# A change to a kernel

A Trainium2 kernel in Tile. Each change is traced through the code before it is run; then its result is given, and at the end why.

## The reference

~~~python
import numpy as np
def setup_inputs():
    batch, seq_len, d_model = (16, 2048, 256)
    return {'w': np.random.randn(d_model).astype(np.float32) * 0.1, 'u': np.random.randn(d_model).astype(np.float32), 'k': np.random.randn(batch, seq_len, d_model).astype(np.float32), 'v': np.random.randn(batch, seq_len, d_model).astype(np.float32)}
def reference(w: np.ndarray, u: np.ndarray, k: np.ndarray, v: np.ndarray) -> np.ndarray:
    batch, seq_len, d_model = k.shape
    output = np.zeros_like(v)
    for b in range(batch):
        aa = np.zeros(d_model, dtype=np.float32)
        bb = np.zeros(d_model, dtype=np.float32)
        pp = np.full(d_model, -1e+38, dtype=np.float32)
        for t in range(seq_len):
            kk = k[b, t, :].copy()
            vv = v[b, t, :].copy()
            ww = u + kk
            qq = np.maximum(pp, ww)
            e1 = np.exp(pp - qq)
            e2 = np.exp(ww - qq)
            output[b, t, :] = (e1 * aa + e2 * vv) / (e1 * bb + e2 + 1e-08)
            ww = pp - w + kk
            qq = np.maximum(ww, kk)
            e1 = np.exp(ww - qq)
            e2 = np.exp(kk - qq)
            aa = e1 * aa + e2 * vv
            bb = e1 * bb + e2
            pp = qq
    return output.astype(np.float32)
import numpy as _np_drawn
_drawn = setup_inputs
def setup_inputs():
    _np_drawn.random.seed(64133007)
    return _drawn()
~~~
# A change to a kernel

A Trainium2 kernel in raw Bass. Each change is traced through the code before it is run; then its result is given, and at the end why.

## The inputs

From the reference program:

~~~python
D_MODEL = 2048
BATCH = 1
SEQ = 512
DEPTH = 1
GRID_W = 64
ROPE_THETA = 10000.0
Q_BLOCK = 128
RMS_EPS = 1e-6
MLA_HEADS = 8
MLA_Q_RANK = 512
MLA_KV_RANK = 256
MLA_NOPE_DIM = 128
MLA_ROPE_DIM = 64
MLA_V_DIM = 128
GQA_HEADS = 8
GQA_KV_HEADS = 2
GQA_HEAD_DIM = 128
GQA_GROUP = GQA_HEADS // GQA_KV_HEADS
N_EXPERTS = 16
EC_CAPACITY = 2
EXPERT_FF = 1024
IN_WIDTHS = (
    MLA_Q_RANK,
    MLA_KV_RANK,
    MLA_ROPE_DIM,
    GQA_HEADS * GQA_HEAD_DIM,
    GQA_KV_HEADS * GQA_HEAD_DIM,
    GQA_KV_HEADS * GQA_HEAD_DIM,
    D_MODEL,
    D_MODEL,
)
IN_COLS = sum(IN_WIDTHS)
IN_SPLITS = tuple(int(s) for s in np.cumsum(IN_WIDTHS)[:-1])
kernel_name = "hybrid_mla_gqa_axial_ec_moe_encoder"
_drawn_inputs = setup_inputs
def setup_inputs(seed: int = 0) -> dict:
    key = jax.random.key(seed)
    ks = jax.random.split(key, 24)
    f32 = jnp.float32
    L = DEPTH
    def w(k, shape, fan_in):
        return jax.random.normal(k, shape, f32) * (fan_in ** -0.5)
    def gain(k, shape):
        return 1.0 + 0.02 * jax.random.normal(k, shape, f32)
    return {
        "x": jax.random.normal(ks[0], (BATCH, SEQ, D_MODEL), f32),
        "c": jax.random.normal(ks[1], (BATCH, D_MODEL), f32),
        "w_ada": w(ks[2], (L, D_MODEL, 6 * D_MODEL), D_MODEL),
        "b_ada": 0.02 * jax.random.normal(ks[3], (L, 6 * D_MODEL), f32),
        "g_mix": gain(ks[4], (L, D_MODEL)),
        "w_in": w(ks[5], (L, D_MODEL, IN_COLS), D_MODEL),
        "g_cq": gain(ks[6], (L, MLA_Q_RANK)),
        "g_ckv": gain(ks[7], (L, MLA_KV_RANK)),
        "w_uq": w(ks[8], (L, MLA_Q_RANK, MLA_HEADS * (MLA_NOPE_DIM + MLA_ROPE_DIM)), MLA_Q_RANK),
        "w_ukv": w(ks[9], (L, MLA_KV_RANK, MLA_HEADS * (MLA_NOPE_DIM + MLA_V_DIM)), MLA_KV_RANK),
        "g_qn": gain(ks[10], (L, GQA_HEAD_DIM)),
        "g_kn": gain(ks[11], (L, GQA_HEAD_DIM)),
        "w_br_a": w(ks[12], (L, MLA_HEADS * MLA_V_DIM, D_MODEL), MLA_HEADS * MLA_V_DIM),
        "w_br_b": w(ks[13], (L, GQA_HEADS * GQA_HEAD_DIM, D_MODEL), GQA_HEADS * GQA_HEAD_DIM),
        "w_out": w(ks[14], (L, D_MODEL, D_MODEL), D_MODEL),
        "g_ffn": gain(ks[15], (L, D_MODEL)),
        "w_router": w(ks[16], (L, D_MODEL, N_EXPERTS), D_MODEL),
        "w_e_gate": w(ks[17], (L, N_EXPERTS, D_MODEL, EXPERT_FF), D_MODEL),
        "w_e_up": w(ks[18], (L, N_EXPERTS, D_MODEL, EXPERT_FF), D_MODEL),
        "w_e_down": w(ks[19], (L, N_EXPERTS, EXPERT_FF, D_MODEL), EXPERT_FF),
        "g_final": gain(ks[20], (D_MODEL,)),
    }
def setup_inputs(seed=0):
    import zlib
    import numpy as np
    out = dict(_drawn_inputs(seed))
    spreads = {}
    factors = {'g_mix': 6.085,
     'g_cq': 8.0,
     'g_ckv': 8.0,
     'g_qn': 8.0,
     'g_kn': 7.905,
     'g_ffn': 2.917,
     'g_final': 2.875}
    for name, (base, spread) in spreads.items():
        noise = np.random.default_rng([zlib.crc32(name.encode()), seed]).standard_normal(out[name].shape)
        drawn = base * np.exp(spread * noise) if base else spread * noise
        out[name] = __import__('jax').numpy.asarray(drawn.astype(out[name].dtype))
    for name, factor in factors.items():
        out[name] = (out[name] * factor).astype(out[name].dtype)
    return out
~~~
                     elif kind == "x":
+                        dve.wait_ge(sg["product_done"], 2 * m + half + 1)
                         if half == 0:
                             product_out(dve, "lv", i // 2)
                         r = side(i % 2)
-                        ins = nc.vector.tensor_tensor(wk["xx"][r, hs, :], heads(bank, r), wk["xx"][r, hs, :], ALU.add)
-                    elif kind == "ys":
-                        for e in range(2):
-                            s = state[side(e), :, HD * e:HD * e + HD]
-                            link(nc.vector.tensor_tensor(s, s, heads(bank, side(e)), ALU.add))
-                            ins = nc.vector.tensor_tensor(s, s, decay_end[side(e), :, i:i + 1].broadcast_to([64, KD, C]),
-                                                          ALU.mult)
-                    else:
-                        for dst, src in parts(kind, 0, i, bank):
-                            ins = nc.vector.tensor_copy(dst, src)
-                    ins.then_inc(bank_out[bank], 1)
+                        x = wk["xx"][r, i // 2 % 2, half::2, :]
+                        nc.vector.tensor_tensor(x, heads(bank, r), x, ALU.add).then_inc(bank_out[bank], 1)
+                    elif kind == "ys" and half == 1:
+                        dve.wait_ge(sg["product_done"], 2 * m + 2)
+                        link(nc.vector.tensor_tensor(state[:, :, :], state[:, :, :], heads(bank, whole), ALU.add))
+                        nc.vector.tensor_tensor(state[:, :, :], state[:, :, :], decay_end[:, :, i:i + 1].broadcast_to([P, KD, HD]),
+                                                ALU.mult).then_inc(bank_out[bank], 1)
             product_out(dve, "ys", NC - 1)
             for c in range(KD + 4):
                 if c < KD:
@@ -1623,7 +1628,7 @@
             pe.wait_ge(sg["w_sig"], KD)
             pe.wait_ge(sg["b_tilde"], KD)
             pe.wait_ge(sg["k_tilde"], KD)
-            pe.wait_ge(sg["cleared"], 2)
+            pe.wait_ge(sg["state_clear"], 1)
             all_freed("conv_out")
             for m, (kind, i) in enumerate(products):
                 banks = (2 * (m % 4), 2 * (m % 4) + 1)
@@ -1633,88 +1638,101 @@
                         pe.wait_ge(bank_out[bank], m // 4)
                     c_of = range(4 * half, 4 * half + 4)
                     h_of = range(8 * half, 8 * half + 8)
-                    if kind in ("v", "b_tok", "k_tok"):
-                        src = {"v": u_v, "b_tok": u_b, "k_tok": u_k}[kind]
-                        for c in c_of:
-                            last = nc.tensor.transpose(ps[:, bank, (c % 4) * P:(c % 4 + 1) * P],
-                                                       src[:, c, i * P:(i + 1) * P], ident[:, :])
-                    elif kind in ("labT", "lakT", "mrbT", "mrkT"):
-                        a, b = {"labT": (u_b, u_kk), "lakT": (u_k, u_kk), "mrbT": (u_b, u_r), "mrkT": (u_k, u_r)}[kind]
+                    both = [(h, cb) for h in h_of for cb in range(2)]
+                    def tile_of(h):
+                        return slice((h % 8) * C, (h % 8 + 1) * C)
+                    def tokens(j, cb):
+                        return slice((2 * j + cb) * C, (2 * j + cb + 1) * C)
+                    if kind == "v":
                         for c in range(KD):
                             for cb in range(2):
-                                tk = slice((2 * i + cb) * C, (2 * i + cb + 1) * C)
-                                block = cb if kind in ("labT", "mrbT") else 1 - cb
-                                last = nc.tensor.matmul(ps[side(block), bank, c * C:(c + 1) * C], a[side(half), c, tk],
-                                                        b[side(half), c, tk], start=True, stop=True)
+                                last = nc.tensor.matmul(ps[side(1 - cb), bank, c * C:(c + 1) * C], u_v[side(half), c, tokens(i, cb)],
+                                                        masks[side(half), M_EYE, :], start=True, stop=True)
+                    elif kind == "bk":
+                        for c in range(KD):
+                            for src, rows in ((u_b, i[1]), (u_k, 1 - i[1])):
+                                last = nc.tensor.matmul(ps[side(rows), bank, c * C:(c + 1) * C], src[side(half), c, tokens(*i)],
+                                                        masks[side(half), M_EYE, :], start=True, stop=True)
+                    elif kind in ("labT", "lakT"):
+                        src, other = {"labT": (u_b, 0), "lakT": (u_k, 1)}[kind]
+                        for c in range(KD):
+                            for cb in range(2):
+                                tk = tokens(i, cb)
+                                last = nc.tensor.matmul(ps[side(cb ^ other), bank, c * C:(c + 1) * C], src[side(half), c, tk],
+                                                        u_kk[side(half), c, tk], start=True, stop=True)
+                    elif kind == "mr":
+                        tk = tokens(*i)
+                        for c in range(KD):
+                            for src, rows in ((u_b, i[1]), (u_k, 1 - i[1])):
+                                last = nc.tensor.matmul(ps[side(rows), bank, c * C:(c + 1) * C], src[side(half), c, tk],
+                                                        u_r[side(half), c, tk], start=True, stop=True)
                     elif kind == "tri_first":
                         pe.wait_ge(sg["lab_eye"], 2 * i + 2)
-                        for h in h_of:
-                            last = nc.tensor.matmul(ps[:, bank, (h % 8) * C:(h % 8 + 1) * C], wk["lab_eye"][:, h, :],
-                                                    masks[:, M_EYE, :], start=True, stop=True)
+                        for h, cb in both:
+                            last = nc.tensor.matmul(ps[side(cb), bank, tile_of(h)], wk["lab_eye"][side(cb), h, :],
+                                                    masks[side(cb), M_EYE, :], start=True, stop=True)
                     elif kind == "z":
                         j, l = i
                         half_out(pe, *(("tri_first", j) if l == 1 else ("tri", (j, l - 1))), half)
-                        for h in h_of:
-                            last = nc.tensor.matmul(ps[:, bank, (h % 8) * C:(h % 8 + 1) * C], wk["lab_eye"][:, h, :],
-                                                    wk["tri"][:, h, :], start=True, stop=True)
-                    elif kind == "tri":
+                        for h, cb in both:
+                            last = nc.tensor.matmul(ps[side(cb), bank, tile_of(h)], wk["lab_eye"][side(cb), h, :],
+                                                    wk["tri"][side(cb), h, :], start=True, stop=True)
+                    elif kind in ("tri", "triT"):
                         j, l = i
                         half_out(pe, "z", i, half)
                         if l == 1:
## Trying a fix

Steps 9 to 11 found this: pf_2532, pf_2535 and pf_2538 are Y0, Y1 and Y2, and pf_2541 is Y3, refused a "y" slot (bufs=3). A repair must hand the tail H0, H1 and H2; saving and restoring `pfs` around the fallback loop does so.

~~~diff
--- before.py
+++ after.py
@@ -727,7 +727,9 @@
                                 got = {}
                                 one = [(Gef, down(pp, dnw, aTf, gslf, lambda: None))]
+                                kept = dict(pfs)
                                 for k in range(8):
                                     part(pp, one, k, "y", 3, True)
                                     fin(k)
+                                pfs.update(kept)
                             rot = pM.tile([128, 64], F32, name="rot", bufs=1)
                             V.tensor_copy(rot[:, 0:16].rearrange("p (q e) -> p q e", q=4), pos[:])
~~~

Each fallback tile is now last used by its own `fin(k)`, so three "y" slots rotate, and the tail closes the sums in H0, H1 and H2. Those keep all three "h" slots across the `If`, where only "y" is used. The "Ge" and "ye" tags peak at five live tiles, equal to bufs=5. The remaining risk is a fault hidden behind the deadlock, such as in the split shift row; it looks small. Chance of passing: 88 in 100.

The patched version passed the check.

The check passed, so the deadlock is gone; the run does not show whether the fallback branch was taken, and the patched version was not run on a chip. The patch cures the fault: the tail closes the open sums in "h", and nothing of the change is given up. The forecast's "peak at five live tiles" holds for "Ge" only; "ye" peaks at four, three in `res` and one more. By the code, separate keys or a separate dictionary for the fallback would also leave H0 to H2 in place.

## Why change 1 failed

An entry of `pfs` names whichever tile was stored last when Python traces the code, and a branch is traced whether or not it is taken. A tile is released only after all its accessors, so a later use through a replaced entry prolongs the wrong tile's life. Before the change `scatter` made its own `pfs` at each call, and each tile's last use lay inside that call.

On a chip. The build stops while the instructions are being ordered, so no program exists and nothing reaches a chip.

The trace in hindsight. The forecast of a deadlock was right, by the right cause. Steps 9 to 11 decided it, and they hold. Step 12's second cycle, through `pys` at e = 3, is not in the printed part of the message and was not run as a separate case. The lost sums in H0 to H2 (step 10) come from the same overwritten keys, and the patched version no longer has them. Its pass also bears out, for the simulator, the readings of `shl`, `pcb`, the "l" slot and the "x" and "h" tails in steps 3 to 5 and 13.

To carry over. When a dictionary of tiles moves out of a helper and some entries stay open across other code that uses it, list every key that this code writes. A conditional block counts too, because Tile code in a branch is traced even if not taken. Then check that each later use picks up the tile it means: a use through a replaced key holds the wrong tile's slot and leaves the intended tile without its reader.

§ Your goal:
Read through the entries and copy every line that includes "lakT".

§ Exercise result:
-                    elif kind in ("labT", "lakT", "mrbT", "mrkT"):
-                        a, b = {"labT": (u_b, u_kk), "lakT": (u_k, u_kk), "mrbT": (u_b, u_r), "mrkT": (u_k, u_r)}[kind]
+                    elif kind in ("labT", "lakT"):
+                        src, other = {"labT": (u_b, 0), "lakT": (u_k, 1)}[kind]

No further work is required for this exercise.